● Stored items
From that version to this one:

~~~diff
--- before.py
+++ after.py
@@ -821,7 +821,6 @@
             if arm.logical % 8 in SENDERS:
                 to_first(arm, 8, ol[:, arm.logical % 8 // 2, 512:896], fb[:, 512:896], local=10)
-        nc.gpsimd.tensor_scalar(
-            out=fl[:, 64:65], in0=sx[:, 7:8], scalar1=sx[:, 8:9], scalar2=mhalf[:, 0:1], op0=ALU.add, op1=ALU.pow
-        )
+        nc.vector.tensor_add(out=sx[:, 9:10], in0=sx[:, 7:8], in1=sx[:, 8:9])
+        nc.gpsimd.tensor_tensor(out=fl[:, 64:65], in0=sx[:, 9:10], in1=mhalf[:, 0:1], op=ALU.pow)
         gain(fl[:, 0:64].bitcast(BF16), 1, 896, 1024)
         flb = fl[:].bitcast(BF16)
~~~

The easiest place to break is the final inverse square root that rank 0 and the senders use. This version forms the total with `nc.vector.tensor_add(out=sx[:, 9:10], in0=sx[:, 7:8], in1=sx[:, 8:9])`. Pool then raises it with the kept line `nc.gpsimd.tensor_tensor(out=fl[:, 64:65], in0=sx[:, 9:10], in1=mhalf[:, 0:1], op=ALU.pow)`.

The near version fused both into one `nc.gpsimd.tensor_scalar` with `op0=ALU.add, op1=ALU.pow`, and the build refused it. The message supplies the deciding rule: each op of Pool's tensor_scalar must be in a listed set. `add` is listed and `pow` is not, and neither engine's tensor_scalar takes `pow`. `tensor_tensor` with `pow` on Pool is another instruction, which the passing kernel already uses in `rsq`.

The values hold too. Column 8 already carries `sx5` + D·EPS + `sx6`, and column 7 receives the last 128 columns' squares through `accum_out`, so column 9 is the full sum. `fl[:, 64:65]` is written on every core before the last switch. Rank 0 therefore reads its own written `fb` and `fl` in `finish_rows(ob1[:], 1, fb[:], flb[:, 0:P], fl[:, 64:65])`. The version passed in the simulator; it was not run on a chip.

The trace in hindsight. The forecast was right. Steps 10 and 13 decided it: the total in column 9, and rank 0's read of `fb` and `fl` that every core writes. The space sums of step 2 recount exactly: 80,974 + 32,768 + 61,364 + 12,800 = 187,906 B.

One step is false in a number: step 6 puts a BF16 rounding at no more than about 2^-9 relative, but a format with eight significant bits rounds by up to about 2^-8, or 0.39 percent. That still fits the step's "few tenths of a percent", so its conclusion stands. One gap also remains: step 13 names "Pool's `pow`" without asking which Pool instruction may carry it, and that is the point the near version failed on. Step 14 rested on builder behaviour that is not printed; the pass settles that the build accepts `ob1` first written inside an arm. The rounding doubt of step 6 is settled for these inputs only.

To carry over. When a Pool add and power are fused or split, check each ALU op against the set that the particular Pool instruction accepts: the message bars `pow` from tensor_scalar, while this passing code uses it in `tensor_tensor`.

● Work instruction
Work out how many lines contain the word "near" in the records, and answer with the number only.

● Task answer
2